[[ PROVIDED DATA, beginning ]]

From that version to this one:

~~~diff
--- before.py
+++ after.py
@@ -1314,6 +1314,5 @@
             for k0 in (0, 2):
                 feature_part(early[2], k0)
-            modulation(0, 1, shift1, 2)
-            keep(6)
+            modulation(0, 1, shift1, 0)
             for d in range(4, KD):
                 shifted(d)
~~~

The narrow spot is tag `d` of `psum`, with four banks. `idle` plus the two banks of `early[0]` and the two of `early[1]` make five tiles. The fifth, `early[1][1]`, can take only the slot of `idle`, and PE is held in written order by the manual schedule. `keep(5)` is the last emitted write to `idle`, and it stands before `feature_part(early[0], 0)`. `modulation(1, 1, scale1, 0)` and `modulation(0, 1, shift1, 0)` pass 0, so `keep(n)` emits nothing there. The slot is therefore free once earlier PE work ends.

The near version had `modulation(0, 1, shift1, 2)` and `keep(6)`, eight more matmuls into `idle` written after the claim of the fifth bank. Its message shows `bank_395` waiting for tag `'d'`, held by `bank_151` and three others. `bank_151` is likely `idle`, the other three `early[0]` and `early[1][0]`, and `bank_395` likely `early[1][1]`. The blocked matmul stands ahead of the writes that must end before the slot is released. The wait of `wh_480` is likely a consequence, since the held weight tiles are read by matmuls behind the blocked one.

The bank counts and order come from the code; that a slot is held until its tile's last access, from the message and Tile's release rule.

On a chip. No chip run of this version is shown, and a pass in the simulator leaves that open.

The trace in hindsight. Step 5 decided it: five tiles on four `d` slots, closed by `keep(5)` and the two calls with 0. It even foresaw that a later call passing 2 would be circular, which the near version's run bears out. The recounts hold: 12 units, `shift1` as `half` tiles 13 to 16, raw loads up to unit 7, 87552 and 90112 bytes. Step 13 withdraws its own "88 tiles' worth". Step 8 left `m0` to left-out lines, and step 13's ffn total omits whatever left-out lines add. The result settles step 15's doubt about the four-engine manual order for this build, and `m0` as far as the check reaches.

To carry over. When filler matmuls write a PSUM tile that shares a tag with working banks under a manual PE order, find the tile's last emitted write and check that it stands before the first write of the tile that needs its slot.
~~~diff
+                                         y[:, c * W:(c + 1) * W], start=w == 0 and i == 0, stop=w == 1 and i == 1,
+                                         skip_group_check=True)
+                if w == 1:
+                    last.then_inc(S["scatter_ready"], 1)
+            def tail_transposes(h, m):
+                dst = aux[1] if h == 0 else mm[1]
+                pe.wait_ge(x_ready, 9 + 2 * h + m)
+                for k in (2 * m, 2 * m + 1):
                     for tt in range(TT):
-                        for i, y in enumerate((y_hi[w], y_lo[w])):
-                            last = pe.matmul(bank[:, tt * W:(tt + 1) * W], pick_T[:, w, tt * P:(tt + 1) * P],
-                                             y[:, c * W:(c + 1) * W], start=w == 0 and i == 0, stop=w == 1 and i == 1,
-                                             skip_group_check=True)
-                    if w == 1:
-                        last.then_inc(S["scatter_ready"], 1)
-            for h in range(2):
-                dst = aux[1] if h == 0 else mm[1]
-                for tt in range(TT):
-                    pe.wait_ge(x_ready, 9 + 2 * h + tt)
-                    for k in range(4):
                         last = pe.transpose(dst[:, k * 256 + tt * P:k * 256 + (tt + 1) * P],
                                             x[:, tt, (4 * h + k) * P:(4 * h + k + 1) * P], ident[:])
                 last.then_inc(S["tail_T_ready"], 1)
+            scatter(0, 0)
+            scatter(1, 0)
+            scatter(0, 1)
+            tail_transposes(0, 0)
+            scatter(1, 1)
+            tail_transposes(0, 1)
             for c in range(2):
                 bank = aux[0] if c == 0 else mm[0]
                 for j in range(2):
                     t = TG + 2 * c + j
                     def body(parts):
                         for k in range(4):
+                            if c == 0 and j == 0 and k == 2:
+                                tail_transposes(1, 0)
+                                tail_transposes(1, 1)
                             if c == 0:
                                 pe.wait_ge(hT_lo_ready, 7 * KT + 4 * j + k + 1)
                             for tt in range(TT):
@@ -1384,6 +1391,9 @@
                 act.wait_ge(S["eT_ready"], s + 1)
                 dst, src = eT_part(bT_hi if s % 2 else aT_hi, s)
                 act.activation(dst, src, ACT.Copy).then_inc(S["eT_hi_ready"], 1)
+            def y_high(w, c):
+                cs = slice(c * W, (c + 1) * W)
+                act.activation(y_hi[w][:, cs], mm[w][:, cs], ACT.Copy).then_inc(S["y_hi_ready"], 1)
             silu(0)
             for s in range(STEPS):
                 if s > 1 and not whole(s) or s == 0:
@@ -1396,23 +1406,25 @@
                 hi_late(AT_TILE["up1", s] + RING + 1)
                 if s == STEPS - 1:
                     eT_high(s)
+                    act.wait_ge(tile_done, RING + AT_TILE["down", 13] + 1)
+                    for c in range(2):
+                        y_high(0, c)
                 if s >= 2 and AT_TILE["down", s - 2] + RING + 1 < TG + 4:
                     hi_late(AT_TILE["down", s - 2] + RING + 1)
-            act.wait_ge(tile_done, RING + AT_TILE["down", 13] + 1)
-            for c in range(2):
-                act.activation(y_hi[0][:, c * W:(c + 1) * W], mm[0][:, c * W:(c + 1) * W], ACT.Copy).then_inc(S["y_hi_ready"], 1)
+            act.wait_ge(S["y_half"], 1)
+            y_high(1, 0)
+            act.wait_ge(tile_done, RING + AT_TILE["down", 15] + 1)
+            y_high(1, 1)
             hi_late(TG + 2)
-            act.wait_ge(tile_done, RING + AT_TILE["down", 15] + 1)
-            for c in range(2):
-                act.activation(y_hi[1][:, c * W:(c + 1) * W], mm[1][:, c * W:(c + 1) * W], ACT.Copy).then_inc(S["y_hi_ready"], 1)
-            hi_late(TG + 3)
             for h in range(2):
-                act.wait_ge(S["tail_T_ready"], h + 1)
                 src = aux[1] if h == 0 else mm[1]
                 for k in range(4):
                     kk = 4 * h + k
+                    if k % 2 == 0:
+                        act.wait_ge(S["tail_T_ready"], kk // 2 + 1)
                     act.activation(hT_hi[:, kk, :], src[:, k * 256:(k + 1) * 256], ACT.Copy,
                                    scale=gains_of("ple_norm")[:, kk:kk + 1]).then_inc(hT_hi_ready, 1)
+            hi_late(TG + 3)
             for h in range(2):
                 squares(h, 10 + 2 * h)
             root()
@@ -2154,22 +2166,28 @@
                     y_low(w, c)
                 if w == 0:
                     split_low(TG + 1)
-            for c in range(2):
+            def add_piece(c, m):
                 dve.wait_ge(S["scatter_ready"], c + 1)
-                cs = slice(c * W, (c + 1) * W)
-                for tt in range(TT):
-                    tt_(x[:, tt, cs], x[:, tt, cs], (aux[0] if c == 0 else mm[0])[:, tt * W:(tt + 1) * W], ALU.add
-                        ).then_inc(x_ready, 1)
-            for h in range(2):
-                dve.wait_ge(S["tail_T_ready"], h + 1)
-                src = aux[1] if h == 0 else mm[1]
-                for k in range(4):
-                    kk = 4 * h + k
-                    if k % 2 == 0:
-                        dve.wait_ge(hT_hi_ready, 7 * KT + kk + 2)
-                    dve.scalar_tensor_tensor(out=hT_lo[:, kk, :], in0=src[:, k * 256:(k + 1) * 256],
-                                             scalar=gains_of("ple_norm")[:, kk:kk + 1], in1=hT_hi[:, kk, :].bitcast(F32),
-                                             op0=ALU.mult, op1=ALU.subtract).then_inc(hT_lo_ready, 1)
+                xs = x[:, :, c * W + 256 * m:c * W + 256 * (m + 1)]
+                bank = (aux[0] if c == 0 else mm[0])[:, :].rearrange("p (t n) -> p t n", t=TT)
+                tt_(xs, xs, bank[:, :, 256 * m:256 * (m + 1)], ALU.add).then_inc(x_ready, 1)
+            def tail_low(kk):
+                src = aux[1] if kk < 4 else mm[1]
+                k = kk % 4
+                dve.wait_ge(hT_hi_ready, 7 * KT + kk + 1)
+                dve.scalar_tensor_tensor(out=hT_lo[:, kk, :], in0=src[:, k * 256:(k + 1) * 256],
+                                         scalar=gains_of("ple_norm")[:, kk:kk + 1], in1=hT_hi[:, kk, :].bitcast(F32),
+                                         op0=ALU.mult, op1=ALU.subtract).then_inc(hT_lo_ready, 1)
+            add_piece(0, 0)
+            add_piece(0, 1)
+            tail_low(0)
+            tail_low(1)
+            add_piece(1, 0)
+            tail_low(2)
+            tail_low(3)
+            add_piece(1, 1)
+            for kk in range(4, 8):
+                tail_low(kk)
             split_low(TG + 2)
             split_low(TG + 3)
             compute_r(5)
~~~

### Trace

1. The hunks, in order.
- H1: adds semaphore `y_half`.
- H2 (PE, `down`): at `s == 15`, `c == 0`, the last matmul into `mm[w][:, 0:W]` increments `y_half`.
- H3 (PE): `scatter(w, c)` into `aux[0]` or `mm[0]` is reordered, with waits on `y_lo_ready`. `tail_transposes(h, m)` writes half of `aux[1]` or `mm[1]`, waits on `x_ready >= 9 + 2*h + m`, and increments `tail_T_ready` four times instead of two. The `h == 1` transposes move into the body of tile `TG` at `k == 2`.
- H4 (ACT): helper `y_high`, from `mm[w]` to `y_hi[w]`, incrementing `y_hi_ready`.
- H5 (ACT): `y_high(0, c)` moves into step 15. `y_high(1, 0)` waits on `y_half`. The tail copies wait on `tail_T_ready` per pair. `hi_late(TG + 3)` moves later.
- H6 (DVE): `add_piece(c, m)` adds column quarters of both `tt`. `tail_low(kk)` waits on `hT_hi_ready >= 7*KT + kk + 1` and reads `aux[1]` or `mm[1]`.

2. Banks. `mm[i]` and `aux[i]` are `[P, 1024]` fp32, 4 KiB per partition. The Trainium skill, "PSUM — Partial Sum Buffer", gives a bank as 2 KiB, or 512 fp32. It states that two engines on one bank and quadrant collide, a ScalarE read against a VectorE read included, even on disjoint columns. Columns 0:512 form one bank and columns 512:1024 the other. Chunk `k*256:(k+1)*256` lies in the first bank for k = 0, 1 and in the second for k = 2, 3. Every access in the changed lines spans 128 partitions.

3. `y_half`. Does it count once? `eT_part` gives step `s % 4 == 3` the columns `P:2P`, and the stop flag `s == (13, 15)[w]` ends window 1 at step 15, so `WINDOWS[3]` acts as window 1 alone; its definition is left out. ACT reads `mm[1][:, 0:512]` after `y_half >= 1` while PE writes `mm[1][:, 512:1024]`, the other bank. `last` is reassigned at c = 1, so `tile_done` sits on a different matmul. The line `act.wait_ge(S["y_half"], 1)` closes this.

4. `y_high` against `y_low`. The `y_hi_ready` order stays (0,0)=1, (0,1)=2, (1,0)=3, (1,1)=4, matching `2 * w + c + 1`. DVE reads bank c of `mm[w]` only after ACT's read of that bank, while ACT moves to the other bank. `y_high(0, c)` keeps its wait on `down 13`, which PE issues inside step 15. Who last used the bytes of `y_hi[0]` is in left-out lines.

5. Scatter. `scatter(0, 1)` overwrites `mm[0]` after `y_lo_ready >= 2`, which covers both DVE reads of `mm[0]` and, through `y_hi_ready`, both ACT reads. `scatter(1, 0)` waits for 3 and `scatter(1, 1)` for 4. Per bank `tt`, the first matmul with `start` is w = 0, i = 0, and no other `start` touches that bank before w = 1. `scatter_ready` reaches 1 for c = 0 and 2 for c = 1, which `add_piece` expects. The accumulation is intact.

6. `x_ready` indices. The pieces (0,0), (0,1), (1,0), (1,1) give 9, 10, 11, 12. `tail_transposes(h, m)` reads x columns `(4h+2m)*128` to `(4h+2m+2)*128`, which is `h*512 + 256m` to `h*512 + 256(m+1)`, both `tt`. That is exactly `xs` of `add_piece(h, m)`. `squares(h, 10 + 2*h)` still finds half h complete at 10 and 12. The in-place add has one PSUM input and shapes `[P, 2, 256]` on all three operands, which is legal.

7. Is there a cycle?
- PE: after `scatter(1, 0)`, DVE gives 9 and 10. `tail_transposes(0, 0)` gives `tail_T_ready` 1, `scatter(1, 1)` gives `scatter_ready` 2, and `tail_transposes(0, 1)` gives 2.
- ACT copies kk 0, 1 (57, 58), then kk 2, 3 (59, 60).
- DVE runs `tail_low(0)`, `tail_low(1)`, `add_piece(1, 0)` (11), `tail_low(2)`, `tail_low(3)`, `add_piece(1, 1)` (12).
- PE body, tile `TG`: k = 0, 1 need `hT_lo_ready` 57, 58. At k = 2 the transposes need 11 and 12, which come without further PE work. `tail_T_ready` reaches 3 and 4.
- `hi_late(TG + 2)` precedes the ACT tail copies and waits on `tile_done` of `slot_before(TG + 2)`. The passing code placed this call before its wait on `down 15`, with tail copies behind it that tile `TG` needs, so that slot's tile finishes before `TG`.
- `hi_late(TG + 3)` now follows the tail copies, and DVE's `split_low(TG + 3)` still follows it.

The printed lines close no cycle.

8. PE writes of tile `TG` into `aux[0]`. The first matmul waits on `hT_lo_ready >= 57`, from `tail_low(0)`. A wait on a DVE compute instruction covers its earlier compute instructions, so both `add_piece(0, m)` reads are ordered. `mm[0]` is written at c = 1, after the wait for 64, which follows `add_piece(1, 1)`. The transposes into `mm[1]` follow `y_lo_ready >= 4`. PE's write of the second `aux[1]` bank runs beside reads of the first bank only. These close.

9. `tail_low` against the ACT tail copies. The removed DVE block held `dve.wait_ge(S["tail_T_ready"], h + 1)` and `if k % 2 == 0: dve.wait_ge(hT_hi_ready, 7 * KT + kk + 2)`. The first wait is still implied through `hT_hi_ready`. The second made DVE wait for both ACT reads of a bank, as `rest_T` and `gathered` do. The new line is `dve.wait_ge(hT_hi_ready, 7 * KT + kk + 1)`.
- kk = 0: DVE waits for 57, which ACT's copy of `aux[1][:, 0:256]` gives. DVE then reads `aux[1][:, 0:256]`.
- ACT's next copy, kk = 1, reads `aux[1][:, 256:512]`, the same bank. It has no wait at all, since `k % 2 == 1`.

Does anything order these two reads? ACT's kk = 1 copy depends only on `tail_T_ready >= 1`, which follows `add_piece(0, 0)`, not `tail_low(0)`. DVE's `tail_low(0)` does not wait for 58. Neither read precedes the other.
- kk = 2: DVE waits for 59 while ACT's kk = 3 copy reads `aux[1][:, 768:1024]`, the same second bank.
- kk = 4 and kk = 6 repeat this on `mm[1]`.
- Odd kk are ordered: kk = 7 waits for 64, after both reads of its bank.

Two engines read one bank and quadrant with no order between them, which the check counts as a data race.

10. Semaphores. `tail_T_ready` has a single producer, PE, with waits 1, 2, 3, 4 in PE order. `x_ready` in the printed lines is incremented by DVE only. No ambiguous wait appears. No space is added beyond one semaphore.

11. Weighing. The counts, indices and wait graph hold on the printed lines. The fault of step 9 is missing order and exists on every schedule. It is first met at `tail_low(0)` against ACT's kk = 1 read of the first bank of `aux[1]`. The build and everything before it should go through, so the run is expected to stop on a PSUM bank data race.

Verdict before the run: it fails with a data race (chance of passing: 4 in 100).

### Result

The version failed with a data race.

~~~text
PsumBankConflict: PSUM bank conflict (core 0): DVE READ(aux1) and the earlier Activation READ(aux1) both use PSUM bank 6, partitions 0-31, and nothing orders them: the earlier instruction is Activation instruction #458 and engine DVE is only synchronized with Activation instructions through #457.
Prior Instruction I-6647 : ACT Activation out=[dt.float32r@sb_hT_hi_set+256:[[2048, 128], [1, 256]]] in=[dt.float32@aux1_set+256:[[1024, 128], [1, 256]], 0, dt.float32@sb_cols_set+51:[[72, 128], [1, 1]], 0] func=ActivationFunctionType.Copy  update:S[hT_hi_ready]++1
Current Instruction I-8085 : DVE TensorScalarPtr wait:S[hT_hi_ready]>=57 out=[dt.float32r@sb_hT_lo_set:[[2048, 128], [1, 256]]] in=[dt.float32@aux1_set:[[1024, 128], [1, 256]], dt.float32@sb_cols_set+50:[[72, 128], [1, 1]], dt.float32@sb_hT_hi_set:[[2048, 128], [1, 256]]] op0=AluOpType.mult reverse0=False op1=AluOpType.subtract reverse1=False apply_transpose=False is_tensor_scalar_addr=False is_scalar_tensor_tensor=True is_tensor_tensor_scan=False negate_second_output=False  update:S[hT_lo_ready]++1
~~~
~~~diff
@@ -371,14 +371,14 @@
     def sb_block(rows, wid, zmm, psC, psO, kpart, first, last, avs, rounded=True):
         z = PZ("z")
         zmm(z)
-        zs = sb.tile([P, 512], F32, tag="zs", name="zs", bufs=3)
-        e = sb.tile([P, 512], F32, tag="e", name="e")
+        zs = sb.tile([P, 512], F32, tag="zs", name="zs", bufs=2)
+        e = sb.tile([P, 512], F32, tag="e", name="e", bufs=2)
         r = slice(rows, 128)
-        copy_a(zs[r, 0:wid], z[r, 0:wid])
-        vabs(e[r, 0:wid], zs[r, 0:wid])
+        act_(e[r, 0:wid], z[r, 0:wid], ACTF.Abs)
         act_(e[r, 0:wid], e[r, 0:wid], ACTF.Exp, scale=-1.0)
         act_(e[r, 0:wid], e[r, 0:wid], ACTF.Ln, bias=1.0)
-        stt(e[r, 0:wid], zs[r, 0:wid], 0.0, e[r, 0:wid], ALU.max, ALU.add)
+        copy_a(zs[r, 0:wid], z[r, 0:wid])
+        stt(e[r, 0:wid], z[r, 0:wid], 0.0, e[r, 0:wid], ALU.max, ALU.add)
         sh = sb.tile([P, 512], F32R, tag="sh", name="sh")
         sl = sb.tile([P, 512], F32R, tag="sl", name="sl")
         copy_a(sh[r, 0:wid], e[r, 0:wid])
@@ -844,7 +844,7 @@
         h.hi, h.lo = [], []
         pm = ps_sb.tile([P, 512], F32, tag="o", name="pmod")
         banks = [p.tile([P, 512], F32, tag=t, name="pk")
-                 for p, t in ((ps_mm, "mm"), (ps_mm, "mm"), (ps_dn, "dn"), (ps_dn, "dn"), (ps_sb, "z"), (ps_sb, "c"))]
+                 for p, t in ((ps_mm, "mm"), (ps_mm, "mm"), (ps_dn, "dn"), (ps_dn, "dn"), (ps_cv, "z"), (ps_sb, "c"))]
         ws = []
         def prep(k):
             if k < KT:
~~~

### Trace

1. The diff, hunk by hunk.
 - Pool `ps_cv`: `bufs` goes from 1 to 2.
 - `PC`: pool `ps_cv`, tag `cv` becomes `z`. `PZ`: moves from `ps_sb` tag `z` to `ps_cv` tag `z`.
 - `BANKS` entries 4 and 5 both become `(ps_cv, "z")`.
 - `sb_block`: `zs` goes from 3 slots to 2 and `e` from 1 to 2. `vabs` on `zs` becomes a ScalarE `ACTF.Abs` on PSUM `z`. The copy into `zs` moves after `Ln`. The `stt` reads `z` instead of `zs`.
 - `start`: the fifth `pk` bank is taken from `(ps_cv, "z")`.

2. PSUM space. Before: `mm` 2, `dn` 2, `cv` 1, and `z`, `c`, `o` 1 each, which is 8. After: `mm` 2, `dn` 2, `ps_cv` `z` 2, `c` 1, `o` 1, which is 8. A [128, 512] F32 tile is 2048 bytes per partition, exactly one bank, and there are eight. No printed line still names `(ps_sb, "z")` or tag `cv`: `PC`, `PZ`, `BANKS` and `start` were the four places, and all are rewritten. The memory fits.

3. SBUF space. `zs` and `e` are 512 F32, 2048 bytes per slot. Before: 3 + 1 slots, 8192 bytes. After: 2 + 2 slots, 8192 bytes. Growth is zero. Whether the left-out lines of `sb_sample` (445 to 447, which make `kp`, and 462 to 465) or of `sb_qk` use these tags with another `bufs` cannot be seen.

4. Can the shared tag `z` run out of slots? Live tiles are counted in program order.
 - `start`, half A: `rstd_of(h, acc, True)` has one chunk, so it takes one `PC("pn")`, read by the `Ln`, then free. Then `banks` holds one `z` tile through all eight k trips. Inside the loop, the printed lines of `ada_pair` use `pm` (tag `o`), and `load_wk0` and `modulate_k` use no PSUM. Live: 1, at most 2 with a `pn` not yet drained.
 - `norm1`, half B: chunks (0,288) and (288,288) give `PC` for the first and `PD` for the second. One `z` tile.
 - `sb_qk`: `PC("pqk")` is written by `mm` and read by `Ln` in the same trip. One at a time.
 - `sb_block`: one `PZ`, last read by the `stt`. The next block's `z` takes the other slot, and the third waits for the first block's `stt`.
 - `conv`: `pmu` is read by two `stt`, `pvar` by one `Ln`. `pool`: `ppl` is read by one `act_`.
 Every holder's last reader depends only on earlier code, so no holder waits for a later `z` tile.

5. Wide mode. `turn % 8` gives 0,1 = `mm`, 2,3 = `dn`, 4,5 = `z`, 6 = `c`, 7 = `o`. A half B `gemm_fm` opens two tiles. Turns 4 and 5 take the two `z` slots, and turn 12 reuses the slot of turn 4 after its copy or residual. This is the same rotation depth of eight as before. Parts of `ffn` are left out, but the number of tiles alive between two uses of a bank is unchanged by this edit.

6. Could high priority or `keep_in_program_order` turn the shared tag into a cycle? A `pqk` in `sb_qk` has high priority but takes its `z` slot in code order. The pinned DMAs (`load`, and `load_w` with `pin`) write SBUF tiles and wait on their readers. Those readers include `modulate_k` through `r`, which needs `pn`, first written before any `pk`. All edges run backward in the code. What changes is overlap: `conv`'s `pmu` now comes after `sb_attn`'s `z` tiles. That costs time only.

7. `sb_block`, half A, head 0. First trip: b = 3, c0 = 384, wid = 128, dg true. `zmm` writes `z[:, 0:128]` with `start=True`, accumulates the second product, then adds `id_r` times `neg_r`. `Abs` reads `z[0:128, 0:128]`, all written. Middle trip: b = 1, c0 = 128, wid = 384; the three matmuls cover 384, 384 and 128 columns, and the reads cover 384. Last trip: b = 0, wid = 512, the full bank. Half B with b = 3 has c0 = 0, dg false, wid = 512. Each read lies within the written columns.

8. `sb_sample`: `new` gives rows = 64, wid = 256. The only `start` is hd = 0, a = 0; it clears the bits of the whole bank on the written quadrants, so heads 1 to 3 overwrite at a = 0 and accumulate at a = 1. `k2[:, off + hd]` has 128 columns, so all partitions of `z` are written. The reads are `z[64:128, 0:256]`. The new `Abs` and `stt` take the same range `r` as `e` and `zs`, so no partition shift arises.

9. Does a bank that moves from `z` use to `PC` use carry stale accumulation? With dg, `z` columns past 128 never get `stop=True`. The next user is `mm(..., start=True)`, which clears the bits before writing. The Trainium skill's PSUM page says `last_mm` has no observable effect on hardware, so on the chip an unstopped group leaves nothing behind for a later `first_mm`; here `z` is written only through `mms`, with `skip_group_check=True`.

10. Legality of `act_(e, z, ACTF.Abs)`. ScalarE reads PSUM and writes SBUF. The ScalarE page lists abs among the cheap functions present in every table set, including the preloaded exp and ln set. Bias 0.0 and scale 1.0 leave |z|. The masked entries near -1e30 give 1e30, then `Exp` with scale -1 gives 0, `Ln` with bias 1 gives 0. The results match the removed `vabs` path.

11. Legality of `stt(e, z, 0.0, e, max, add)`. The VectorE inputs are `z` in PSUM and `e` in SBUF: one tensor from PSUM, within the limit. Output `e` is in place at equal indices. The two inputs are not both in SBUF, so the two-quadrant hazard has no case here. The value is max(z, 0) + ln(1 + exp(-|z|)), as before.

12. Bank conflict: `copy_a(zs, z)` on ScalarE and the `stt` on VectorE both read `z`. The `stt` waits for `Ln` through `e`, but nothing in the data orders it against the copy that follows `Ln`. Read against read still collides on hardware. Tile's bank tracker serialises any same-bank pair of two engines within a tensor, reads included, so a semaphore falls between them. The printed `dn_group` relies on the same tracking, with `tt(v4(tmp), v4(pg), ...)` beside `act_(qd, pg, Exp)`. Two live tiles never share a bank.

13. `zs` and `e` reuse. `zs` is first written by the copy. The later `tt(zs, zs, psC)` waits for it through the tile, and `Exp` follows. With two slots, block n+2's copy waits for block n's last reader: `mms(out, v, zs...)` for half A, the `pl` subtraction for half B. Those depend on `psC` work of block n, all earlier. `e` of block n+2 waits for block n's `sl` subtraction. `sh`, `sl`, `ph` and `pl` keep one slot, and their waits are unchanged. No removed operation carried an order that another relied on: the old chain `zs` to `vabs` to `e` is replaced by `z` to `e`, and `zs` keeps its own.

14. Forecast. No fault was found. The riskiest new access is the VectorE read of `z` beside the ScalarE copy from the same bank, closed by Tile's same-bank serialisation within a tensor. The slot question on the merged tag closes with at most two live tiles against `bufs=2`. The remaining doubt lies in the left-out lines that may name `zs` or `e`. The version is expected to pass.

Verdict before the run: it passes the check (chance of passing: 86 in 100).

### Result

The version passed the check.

[[ PROVIDED DATA, end ]]

**WHAT TO DO**
Return each line from the data where the string "takes" can be found.

**SOLUTION TO THIS PROBLEM**
 - `start`, half A: `rstd_of(h, acc, True)` has one chunk, so it takes one `PC("pn")`, read by the `Ln`, then free. Then `banks` holds one `z` tile through all eight k trips. Inside the loop, the printed lines of `ada_pair` use `pm` (tag `o`), and `load_wk0` and `modulate_k` use no PSUM. Live: 1, at most 2 with a `pn` not yet drained.
 - `sb_block`: one `PZ`, last read by the `stt`. The next block's `z` takes the other slot, and the third waits for the first block's `stt`.
6. Could high priority or `keep_in_program_order` turn the shared tag into a cycle? A `pqk` in `sb_qk` has high priority but takes its `z` slot in code order. The pinned DMAs (`load`, and `load_w` with `pin`) write SBUF tiles and wait on their readers. Those readers include `modulate_k` through `r`, which needs `pn`, first written before any `pk`. All edges run backward in the code. What changes is overlap: `conv`'s `pmu` now comes after `sb_attn`'s `z` tiles. That costs time only.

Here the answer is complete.